[Stored dataset items]
——
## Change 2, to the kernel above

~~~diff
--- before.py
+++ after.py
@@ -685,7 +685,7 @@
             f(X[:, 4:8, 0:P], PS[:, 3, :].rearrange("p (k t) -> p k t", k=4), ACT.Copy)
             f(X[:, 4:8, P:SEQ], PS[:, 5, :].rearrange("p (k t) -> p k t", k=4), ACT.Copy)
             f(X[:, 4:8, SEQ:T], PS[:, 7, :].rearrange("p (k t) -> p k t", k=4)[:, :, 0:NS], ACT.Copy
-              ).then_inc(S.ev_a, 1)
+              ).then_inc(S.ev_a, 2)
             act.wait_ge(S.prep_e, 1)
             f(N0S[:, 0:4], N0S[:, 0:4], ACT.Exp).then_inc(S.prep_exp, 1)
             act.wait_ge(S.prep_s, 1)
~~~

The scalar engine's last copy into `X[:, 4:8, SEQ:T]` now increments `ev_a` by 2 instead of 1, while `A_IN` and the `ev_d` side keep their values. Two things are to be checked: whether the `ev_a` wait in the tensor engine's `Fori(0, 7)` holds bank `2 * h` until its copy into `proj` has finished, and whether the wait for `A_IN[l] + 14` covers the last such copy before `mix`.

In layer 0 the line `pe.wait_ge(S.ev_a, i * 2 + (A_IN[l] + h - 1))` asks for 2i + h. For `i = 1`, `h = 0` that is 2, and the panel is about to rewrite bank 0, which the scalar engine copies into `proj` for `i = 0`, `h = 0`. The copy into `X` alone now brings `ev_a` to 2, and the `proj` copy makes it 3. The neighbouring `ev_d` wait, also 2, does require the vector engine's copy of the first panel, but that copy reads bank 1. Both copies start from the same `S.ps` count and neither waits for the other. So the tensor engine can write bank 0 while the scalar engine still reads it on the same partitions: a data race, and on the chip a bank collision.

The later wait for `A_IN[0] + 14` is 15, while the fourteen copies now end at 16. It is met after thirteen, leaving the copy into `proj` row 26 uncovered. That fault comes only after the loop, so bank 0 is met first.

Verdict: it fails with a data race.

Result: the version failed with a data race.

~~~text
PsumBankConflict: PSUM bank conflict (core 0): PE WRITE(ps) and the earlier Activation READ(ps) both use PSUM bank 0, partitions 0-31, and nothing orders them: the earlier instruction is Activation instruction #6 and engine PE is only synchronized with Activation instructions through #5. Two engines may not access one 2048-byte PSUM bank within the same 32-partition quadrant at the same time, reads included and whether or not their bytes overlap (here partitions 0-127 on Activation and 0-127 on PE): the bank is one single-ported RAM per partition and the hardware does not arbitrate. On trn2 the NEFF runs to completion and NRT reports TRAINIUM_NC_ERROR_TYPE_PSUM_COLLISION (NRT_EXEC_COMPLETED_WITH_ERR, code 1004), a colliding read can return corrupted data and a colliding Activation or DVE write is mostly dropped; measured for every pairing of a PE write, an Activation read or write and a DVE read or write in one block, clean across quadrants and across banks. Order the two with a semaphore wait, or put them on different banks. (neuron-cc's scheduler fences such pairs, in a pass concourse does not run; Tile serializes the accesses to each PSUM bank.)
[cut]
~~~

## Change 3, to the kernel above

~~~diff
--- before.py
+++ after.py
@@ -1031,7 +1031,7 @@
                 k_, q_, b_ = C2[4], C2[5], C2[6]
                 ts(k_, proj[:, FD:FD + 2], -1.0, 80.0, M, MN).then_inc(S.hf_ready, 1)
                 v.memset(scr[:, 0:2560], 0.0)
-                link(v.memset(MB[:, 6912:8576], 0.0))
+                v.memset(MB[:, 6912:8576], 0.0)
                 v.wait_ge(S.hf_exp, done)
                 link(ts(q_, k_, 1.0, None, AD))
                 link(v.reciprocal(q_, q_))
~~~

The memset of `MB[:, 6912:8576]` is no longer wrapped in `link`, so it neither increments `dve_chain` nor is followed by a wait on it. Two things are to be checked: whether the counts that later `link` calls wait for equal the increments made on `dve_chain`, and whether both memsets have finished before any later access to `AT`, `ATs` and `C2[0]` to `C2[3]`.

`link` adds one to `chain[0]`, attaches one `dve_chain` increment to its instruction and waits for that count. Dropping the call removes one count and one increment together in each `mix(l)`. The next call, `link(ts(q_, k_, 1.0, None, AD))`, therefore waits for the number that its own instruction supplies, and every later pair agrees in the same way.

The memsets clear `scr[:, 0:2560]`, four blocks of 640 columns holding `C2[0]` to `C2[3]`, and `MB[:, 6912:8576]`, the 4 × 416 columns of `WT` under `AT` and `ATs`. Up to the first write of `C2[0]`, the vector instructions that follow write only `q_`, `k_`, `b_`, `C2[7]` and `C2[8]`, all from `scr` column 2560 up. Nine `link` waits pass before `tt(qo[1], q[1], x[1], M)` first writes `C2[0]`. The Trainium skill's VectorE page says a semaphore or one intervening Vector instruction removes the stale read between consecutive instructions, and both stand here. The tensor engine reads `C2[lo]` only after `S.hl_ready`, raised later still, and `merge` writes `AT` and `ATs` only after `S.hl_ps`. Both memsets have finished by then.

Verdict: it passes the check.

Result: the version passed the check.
——
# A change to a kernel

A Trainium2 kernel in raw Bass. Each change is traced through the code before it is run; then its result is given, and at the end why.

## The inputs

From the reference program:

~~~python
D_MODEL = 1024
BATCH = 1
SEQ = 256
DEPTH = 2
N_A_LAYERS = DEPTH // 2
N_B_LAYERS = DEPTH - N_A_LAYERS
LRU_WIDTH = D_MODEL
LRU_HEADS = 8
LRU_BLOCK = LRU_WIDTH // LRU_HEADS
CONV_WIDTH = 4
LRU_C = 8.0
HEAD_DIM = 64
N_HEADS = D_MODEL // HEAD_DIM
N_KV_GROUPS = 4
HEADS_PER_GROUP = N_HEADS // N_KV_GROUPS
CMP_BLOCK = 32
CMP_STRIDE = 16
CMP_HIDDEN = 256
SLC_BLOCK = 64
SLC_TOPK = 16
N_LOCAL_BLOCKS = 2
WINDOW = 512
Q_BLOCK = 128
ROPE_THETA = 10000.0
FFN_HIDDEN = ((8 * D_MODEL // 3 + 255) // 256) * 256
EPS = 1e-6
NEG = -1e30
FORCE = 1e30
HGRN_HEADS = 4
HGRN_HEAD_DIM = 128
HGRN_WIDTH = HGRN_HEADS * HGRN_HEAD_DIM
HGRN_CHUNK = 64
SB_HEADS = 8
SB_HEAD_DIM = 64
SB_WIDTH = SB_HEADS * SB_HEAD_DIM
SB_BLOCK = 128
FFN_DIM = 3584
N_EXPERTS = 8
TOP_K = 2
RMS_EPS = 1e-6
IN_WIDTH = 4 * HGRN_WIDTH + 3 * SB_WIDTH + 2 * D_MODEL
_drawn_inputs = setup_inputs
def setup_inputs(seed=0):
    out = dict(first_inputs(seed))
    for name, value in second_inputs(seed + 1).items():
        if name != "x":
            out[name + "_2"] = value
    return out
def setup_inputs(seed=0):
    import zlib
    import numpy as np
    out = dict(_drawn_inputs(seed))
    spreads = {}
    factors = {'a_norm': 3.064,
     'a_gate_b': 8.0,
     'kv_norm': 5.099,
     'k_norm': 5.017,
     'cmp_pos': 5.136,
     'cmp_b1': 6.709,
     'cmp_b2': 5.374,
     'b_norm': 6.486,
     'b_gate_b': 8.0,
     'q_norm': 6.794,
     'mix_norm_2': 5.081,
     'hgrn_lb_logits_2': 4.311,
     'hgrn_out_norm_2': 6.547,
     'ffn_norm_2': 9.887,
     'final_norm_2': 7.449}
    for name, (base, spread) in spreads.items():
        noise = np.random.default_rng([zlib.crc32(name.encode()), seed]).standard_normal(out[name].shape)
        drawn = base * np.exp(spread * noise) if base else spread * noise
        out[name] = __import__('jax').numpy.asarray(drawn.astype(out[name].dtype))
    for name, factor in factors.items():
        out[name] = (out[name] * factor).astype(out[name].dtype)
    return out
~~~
——
== Task description ==
Your answer should consist of the lines from the line with "Verdict: it passes the check." to the line with "Result: the version passed the check." above, repeated exactly, both ends included.

== Expected answer ==
Verdict: it passes the check.

Result: the version passed the check.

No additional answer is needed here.